For the string "passes", work out how many lines of the data contain it and give that number with nothing added.

☆ ☆ ☆ ☆

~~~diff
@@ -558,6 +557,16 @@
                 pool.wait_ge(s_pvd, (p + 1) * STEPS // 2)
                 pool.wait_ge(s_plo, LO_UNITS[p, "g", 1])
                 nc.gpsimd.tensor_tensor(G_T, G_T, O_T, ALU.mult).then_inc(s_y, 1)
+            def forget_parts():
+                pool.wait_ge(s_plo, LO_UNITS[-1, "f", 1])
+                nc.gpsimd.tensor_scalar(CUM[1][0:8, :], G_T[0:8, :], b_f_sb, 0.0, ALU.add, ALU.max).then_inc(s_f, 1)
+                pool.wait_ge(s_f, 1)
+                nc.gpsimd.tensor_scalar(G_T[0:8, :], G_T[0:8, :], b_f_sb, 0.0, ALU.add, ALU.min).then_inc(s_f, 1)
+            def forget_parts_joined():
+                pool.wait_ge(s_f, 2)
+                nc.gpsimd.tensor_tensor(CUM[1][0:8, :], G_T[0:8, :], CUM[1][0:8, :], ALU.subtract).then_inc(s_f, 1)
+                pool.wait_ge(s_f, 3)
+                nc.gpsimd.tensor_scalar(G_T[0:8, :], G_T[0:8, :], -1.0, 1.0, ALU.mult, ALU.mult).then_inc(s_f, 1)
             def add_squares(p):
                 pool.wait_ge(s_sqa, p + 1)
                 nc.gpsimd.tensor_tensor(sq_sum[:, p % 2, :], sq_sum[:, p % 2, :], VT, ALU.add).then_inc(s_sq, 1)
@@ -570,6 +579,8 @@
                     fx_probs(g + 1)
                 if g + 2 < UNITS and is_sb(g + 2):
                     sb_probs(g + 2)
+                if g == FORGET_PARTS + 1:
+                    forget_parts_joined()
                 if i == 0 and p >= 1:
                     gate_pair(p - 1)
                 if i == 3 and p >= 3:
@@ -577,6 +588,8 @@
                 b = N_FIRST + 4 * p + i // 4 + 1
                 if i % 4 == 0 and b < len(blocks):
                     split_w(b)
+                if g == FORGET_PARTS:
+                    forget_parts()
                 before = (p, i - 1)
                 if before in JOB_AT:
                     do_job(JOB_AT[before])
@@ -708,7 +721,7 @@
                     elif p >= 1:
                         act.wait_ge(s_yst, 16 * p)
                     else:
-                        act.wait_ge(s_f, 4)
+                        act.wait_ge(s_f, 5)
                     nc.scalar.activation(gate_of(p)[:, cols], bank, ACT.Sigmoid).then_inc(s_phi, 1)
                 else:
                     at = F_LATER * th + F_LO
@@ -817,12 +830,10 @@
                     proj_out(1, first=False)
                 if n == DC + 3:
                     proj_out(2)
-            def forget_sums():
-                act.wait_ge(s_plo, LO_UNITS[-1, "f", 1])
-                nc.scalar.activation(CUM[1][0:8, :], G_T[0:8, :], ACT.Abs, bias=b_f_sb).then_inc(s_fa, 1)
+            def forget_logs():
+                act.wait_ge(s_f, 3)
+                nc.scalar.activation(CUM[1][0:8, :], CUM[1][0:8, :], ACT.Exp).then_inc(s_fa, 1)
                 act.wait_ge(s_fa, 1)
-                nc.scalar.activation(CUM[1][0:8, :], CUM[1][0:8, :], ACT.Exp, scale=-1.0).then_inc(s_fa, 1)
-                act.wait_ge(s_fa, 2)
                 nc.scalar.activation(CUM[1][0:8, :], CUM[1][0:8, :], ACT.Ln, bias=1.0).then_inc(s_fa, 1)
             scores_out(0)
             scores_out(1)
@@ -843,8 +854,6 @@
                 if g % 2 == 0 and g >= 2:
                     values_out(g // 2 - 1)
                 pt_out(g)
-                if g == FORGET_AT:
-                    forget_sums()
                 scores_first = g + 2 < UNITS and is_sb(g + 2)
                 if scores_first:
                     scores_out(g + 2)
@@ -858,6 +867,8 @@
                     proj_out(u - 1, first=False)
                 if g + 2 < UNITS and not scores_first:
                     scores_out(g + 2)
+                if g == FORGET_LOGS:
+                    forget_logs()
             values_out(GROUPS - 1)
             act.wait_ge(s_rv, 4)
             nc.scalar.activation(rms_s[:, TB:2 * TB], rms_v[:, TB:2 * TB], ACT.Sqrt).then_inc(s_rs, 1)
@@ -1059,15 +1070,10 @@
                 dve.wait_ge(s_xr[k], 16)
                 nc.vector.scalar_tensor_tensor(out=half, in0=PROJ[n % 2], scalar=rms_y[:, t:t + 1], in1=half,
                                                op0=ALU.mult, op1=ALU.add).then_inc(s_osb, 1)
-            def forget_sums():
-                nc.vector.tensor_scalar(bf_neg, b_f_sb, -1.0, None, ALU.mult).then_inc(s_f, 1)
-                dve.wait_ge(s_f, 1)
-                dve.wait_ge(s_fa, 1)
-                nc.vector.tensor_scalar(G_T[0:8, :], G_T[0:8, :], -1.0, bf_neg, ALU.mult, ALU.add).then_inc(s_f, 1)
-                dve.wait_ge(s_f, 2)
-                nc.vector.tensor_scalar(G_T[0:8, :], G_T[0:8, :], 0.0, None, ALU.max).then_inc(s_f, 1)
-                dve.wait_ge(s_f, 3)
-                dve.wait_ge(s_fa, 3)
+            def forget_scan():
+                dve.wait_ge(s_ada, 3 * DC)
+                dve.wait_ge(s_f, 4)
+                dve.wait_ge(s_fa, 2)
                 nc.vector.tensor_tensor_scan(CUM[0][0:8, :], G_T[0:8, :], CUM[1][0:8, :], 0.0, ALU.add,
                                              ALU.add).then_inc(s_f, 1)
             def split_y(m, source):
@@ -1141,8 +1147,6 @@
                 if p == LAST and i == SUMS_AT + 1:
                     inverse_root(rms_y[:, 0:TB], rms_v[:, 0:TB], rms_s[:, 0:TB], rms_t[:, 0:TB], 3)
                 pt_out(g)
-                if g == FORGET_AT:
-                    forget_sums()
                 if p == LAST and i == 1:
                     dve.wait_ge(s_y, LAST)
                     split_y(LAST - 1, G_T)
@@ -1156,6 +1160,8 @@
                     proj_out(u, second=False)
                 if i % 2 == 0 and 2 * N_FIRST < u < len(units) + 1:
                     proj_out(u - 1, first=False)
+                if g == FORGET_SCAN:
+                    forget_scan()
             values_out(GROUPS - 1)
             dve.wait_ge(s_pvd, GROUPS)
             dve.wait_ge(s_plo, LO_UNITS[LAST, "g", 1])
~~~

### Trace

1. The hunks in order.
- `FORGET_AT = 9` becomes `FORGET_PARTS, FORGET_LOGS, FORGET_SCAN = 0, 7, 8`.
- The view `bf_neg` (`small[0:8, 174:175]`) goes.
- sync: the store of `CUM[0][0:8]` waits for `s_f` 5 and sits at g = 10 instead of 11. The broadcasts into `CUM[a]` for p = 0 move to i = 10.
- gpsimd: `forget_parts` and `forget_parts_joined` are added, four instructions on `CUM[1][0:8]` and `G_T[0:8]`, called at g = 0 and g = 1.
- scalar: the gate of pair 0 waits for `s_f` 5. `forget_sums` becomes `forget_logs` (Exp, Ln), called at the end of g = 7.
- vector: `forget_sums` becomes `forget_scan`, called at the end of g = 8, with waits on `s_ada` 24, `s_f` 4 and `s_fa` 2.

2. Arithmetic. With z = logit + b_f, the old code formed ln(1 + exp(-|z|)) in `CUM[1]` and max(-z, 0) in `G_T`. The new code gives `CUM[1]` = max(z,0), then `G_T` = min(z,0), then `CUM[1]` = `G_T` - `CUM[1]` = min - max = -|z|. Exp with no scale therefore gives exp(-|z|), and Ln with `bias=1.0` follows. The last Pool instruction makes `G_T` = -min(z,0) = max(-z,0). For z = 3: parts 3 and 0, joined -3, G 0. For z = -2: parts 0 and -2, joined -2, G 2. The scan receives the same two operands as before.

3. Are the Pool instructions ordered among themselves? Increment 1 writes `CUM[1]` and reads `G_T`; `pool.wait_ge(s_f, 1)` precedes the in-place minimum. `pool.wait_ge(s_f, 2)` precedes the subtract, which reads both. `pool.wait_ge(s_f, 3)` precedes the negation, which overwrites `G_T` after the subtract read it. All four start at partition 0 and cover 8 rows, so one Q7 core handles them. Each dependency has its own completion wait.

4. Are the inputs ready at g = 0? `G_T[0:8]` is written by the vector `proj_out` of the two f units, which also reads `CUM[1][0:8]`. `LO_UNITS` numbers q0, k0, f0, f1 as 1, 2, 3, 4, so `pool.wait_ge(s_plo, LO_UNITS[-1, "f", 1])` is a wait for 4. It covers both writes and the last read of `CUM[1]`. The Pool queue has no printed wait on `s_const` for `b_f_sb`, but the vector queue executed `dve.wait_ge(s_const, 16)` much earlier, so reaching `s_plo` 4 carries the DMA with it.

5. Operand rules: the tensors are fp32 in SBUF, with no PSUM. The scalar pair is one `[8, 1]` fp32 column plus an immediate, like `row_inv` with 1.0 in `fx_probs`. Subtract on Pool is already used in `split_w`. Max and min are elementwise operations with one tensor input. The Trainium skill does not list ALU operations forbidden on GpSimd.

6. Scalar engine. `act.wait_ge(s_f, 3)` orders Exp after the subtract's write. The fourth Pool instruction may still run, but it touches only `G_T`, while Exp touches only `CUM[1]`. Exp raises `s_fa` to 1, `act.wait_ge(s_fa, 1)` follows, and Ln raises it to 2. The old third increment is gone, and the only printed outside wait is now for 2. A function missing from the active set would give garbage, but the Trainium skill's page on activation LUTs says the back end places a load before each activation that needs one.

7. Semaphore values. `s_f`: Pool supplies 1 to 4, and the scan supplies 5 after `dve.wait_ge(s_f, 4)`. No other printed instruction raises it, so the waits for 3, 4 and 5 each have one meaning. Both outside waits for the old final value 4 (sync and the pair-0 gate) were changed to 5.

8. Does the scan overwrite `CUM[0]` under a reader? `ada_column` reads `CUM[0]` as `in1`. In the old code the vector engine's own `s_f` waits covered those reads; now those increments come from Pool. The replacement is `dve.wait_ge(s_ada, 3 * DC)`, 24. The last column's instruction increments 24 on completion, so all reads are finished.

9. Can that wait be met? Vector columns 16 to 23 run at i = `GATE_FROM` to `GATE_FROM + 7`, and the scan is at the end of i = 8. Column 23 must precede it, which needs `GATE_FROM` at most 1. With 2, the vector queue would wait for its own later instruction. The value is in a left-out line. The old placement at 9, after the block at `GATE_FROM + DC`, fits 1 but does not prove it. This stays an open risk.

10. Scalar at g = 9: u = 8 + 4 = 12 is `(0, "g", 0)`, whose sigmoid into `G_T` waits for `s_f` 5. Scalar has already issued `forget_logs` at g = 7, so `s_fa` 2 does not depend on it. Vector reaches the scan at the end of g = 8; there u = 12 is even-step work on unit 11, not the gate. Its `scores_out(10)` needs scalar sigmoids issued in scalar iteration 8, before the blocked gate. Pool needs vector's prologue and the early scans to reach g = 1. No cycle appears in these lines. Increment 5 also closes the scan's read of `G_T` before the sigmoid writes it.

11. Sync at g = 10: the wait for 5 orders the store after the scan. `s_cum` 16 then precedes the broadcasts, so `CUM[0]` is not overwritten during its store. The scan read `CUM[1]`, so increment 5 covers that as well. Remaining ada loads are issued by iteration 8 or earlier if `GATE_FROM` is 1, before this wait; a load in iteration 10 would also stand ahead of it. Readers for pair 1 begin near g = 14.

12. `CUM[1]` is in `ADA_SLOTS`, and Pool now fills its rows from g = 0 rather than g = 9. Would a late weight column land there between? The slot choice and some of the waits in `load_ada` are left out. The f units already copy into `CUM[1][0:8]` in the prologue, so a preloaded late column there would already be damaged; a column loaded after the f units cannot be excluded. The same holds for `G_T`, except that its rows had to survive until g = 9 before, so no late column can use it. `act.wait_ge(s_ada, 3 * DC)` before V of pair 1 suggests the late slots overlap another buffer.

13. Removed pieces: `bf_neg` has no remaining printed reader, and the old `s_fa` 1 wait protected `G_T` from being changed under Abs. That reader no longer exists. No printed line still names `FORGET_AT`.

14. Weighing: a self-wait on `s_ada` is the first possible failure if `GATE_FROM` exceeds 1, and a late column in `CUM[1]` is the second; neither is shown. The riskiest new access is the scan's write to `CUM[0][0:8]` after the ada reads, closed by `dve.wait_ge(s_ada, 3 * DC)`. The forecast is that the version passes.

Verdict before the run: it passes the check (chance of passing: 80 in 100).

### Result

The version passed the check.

☆ ☆ ☆ ☆

[Answer box]: 2